• Records supplied
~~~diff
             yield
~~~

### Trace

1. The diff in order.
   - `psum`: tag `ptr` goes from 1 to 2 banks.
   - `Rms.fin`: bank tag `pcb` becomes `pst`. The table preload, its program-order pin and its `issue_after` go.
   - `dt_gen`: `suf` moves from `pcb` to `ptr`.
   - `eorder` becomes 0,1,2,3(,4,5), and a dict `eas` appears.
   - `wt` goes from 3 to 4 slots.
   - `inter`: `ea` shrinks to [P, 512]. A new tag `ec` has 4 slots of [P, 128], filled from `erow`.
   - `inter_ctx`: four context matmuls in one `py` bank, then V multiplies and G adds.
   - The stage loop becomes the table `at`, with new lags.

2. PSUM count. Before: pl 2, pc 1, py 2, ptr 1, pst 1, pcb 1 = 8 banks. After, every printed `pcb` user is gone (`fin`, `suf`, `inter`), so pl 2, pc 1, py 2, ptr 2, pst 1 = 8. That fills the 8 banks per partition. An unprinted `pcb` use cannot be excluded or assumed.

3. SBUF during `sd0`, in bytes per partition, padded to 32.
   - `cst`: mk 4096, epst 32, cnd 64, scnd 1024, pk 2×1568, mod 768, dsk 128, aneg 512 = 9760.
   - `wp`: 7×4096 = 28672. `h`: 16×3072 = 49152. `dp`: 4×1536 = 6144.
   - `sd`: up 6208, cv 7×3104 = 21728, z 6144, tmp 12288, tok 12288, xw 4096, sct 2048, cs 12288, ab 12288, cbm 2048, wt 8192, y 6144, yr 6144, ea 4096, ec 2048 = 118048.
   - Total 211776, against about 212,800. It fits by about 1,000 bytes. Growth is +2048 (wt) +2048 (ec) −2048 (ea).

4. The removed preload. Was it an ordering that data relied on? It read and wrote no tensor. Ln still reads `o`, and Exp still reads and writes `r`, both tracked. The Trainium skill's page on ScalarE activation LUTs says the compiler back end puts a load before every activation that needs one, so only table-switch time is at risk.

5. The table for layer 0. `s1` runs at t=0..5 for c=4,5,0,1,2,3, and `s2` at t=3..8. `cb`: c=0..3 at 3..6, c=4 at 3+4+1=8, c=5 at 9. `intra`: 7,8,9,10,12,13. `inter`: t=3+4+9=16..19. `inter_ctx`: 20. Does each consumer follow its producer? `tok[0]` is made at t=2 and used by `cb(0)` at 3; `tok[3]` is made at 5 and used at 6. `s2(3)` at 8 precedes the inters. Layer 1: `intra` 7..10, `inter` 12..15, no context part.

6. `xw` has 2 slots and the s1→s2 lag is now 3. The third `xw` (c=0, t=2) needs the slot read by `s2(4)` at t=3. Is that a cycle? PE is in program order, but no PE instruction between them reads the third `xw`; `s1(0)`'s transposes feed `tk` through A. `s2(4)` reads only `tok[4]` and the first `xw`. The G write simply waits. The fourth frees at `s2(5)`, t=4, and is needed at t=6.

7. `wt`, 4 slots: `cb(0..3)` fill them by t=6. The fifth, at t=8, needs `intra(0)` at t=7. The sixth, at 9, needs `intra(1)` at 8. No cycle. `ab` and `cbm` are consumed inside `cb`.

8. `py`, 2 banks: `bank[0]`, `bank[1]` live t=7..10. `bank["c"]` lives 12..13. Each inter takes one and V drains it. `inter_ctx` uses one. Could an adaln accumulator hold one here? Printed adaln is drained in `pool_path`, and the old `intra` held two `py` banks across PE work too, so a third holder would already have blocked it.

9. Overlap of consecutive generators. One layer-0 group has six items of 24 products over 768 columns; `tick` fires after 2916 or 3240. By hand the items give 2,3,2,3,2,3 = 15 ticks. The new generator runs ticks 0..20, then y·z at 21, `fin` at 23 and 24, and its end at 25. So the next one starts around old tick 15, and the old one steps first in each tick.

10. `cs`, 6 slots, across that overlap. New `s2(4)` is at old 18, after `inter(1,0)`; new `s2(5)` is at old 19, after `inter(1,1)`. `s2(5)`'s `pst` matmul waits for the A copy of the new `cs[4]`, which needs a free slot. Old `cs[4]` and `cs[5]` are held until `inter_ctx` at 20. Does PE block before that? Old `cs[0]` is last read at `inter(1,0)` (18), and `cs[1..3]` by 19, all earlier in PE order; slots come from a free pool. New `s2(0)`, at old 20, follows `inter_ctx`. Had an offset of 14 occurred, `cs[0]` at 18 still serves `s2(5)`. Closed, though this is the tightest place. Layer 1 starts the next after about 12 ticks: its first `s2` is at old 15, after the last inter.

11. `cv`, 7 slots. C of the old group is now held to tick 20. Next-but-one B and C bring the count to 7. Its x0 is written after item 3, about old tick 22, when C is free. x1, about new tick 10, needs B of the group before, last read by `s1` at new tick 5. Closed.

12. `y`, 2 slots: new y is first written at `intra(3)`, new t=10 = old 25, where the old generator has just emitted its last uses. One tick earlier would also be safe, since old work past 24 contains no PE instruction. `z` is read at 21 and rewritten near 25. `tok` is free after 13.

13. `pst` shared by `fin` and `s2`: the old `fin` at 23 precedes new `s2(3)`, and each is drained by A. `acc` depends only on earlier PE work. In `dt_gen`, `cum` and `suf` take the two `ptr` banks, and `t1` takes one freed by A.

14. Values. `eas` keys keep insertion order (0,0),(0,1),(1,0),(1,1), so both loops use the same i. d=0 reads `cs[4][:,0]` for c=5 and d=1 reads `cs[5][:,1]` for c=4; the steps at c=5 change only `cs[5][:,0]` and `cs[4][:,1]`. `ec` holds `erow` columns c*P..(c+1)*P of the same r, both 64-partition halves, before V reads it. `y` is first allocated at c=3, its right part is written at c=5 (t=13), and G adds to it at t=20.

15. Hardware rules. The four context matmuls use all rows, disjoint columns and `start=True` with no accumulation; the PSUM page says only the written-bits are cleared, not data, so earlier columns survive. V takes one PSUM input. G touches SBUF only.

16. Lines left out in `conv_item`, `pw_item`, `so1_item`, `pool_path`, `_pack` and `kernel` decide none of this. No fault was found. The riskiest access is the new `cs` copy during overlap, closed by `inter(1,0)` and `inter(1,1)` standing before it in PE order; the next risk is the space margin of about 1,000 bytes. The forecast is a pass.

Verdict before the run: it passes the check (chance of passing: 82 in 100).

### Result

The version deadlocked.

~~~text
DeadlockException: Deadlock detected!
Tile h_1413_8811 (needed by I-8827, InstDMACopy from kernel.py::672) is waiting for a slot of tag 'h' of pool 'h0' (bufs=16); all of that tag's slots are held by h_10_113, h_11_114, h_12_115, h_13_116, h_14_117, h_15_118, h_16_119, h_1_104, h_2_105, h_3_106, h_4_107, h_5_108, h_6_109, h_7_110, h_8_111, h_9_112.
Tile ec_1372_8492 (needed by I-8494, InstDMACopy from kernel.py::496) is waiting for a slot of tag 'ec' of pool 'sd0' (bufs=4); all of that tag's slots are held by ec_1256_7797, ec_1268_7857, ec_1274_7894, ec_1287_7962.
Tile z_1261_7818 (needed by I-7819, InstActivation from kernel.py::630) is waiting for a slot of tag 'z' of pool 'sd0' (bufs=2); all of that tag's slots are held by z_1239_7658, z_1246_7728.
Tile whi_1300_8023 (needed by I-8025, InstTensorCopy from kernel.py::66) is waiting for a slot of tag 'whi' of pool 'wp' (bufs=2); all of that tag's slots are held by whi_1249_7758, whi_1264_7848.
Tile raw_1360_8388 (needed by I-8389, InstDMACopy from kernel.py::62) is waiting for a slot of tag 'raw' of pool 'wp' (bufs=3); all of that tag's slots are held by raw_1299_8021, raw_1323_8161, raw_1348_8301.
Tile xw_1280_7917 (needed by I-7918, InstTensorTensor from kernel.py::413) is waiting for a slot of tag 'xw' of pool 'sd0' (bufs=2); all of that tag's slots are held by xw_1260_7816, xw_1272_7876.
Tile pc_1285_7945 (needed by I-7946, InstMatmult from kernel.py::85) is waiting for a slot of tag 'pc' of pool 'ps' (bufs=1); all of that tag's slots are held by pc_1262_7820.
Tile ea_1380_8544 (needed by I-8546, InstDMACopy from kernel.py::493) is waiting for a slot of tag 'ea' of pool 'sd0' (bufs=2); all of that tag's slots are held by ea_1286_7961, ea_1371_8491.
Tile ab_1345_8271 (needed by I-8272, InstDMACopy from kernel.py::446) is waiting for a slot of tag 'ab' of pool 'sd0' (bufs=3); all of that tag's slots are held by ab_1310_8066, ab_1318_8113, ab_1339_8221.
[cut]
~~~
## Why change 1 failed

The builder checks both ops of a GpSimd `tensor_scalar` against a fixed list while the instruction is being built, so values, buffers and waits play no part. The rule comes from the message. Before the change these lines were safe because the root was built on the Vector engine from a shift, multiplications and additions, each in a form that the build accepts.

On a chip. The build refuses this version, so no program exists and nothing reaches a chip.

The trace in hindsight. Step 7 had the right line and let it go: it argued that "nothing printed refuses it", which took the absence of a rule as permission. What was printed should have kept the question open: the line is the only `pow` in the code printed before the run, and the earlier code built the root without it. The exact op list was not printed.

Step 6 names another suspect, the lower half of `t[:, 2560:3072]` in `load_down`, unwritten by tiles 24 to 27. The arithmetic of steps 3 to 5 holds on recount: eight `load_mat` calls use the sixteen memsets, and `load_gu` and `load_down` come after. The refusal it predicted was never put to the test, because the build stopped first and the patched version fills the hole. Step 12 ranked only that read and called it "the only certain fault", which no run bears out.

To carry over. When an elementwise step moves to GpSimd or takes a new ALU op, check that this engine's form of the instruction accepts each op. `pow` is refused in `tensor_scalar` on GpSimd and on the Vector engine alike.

• Instructions to follow
Above are the records; print exactly the lines from the line with "1. The diff in order." to the line with "- The stage", including both, and nothing else.

• Answer for this exercise
1. The diff in order.
   - `psum`: tag `ptr` goes from 1 to 2 banks.
   - `Rms.fin`: bank tag `pcb` becomes `pst`. The table preload, its program-order pin and its `issue_after` go.
   - `dt_gen`: `suf` moves from `pcb` to `ptr`.
   - `eorder` becomes 0,1,2,3(,4,5), and a dict `eas` appears.
   - `wt` goes from 3 to 4 slots.
   - `inter`: `ea` shrinks to [P, 512]. A new tag `ec` has 4 slots of [P, 128], filled from `erow`.
   - `inter_ctx`: four context matmuls in one `py` bank, then V multiplies and G adds.
   - The stage loop becomes the table `at`, with new lags.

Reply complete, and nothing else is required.